**The problem:** For every line that contains the string "allocated", pull that line out of the material below.

**Task inputs:**

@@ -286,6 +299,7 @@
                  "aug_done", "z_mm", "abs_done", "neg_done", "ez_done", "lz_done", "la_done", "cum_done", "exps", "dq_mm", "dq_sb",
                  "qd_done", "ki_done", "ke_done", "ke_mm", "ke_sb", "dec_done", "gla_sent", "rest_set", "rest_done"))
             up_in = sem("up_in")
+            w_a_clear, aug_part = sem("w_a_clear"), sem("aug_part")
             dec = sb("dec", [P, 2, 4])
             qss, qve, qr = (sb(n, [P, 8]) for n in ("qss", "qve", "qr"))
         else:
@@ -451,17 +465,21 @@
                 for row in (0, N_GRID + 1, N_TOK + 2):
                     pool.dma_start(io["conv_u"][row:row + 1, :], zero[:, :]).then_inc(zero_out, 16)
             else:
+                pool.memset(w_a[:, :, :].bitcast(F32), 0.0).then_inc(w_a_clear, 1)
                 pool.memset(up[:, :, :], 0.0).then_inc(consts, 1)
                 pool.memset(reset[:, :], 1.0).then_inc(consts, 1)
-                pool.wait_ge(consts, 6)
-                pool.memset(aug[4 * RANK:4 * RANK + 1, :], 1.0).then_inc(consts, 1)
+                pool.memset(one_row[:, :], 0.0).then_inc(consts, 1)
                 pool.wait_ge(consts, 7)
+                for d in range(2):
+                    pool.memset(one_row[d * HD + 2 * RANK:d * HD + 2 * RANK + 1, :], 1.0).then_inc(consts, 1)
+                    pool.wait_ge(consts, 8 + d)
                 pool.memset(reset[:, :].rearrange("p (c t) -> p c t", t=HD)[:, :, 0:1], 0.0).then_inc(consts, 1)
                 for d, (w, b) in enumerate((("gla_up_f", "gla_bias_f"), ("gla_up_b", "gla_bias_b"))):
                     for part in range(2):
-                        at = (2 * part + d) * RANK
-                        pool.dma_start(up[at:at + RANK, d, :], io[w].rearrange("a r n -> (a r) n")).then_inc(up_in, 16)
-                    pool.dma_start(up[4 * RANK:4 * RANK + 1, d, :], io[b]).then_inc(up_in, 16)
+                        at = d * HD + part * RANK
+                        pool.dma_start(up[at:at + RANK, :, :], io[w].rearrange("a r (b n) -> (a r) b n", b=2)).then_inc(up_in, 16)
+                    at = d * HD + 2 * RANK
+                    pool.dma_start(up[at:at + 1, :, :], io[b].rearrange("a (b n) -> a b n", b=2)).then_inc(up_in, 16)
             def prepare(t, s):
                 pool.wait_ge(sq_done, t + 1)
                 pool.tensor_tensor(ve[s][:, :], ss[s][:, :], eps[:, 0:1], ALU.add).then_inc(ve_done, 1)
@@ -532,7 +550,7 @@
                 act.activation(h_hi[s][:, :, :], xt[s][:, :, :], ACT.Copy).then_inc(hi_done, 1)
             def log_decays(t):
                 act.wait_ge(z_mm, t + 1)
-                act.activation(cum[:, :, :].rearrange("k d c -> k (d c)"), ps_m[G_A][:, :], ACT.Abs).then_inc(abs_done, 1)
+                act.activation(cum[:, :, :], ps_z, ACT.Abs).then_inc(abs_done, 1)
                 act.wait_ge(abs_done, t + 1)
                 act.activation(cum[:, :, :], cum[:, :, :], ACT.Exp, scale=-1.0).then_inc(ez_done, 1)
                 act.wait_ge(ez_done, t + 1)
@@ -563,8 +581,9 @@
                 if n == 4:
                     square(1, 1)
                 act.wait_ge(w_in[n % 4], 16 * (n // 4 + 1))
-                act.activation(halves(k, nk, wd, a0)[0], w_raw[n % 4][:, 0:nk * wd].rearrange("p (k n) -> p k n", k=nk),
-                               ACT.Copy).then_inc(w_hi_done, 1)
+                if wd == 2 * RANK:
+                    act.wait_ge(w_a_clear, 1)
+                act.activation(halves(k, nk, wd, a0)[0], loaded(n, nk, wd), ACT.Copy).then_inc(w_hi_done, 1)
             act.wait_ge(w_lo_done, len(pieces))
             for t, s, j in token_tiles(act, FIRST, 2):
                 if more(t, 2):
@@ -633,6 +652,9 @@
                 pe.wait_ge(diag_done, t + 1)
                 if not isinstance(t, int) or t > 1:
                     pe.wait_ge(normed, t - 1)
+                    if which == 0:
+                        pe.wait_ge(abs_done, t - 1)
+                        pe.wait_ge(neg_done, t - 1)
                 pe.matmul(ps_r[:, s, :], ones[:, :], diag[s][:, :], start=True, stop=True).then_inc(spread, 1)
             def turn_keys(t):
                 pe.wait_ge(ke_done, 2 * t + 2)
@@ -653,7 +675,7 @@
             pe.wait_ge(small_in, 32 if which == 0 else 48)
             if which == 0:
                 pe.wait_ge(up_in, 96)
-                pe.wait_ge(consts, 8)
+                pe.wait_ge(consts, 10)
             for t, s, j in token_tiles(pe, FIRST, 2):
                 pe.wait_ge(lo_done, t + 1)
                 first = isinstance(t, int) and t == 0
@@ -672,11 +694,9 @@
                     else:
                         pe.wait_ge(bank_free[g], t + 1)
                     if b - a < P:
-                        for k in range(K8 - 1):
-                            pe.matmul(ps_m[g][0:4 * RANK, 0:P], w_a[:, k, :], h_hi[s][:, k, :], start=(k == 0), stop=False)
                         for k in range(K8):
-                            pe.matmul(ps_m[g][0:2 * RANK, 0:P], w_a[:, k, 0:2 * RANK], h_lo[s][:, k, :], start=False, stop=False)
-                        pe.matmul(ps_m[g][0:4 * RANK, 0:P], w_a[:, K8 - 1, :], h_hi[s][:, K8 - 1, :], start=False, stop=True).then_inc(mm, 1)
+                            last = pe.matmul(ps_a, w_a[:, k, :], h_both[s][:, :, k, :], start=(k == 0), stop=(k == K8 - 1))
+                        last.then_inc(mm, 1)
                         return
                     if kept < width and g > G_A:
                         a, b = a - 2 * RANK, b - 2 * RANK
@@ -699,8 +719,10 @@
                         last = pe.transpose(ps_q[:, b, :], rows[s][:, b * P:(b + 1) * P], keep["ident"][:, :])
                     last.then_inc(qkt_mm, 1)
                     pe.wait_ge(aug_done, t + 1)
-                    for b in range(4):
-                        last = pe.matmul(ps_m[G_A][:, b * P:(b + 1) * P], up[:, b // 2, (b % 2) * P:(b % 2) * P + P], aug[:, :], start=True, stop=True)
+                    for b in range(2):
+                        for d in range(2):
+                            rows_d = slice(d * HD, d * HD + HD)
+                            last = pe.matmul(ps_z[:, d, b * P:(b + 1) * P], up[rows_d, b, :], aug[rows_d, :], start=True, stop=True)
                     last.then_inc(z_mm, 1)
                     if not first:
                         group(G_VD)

---

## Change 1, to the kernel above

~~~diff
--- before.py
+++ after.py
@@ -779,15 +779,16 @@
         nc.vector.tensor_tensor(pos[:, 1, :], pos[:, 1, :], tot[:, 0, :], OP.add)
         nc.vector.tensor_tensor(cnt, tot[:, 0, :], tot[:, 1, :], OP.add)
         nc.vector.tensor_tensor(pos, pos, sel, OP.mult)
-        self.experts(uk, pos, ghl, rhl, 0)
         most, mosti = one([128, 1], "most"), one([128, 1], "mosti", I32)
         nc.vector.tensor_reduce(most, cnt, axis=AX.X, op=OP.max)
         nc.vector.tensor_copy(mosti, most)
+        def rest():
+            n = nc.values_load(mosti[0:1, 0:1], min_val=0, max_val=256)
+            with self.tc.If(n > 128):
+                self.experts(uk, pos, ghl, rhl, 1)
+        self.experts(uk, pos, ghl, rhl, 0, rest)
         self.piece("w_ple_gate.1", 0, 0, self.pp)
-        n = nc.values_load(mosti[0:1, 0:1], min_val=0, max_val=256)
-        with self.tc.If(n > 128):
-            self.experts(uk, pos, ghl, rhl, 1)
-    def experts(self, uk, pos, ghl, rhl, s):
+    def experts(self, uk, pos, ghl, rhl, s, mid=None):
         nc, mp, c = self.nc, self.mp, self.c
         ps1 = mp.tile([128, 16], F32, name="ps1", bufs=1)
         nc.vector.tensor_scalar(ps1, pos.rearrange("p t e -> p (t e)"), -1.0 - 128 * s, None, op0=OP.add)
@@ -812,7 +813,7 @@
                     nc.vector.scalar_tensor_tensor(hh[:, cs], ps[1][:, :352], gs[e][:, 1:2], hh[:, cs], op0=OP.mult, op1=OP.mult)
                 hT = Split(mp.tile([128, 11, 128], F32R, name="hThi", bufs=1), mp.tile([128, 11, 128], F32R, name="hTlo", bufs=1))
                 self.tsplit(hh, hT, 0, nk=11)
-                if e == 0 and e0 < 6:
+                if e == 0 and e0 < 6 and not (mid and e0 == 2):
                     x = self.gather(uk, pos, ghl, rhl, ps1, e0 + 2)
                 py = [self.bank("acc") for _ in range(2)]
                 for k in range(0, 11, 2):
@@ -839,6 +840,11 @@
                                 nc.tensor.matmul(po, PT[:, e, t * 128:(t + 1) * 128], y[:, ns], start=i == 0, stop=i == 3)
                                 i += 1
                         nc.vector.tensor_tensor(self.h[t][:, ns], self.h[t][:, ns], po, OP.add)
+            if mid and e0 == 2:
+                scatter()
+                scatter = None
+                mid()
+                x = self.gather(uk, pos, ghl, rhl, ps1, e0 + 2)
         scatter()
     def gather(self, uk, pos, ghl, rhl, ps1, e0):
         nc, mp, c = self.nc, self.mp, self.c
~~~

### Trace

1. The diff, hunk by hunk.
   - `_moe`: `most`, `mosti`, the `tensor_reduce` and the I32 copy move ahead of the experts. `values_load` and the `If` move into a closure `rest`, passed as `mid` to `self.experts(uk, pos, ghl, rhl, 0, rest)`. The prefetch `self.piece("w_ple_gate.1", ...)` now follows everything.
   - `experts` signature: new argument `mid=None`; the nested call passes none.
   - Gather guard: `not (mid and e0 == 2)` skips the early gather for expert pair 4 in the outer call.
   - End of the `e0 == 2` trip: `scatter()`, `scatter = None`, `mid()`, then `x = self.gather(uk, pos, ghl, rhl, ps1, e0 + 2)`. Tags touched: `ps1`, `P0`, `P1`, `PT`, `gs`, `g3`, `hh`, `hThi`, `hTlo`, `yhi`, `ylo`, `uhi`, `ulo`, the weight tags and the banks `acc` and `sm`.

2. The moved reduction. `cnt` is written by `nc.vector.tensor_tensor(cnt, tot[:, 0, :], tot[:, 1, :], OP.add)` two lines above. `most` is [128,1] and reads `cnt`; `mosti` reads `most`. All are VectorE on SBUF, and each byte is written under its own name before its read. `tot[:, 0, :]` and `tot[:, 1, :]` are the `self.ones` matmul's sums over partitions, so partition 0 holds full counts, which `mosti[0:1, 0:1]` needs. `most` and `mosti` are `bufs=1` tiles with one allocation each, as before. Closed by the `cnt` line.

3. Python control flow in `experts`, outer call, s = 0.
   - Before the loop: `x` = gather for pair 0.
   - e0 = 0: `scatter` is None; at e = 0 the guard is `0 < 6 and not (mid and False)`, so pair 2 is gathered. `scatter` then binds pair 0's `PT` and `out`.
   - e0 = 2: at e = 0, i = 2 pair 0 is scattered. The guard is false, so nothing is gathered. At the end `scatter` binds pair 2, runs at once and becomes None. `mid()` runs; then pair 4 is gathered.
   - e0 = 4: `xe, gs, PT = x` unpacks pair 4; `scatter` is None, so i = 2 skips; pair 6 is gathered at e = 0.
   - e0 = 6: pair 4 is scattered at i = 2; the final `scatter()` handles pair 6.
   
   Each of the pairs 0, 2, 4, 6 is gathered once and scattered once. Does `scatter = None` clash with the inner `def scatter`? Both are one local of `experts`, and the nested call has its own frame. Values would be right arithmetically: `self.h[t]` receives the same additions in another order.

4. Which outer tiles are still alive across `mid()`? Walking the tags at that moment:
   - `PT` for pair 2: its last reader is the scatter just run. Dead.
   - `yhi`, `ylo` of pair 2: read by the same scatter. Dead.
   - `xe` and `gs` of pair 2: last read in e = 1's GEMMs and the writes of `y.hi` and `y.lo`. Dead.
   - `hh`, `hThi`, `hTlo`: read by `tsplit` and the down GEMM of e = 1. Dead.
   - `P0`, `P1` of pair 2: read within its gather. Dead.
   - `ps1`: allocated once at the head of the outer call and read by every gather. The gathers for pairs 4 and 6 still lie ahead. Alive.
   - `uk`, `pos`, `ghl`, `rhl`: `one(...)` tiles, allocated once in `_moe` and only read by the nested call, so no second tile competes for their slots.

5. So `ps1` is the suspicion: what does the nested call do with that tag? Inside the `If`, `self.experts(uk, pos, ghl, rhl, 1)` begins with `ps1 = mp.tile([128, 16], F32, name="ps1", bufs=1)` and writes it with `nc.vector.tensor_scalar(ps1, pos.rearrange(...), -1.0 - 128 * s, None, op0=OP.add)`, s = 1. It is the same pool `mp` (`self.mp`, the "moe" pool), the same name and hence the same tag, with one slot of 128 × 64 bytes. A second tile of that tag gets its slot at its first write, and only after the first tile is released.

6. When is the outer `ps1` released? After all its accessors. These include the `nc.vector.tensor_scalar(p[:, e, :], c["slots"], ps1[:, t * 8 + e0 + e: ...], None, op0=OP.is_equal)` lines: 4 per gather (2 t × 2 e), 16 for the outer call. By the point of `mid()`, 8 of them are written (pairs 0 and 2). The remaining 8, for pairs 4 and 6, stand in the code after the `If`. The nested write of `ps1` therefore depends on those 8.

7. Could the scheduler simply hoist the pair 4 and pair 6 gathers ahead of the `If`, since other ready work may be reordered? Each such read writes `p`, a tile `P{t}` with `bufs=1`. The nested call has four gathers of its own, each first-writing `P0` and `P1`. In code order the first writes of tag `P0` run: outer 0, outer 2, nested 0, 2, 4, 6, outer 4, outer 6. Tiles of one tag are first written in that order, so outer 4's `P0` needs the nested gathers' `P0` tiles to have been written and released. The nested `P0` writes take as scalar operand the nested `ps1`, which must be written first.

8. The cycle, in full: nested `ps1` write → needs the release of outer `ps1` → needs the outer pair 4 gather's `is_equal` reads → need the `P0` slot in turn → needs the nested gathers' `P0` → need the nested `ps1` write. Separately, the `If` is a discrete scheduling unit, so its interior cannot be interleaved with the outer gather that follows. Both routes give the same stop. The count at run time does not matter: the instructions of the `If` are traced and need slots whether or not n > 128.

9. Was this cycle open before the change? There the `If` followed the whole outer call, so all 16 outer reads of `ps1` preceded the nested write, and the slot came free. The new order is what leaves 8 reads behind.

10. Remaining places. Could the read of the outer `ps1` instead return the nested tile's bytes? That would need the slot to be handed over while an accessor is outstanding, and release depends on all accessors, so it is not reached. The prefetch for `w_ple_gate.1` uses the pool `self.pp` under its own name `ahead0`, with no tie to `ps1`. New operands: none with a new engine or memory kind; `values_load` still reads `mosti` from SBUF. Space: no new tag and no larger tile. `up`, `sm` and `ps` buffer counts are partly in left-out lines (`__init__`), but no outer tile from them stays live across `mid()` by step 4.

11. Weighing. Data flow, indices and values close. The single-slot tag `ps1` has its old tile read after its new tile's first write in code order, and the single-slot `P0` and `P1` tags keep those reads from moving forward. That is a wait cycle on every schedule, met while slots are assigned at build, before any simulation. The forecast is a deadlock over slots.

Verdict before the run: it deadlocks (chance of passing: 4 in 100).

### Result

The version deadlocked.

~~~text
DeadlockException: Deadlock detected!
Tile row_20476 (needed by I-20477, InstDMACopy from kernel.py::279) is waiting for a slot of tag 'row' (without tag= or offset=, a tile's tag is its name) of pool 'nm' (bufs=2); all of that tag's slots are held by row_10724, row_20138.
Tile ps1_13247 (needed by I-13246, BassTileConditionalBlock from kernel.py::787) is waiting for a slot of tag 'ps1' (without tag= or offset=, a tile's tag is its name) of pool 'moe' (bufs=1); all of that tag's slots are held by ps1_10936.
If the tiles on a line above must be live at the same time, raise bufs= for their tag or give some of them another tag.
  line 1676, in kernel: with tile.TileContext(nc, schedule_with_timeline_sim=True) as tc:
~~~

**Solution to the exercise:**
   - `ps1`: allocated once at the head of the outer call and read by every gather. The gathers for pairs 4 and 6 still lie ahead. Alive.
   - `uk`, `pos`, `ghl`, `rhl`: `one(...)` tiles, allocated once in `_moe` and only read by the nested call, so no second tile competes for their slots.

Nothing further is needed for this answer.